WORK TO BE COMPLETED: Which lines of the data contain the string "seed"? Copy every one.

-- TASK DATA follows --

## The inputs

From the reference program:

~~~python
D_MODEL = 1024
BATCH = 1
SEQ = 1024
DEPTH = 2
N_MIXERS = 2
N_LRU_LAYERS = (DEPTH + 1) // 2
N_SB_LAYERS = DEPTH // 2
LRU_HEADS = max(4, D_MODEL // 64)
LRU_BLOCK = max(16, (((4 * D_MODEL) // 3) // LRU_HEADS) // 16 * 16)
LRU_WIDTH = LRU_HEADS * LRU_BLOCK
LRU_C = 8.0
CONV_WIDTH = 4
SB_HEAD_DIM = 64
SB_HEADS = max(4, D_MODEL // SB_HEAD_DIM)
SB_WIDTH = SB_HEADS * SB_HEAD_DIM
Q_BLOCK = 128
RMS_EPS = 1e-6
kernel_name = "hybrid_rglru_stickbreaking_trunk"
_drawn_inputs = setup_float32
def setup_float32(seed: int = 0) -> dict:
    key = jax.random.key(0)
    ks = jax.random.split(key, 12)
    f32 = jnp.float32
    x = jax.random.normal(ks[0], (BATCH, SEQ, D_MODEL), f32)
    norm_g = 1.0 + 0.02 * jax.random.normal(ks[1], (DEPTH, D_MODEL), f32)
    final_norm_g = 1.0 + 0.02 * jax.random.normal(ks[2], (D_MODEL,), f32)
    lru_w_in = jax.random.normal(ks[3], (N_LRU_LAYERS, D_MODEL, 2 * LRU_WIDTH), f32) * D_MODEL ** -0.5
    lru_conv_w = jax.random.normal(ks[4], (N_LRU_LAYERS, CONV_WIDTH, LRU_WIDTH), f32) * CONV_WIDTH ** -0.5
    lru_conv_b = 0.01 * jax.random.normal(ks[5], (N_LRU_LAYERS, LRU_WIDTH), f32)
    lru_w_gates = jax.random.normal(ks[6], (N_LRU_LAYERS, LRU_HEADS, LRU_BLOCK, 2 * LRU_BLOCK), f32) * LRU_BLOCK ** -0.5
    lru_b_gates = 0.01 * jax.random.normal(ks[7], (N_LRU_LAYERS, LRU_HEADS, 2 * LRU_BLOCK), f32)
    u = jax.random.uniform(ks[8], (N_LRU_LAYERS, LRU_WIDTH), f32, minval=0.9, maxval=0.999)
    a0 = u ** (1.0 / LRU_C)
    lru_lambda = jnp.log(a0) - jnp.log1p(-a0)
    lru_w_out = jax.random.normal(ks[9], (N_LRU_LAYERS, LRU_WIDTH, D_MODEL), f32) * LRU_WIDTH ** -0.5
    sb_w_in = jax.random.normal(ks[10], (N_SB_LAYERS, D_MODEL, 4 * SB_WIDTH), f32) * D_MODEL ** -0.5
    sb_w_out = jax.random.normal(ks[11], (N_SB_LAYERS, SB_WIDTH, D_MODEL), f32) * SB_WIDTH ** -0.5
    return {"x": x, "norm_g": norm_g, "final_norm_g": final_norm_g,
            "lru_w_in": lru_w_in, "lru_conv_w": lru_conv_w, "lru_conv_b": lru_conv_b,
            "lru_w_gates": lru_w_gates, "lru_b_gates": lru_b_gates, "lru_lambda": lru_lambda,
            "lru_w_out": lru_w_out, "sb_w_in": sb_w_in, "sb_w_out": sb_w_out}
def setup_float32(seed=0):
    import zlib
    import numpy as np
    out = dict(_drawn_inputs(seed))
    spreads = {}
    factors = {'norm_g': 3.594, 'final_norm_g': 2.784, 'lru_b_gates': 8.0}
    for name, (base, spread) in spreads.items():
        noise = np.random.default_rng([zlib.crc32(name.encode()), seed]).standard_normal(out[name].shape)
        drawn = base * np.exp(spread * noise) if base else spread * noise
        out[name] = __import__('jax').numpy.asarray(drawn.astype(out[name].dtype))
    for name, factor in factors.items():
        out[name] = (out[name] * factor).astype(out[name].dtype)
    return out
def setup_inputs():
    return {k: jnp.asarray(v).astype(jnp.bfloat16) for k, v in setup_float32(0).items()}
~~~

-- TASK DATA concluded --

SOLUTION TO THE EXERCISE:
def setup_float32(seed: int = 0) -> dict:
def setup_float32(seed=0):
    out = dict(_drawn_inputs(seed))
        noise = np.random.default_rng([zlib.crc32(name.encode()), seed]).standard_normal(out[name].shape)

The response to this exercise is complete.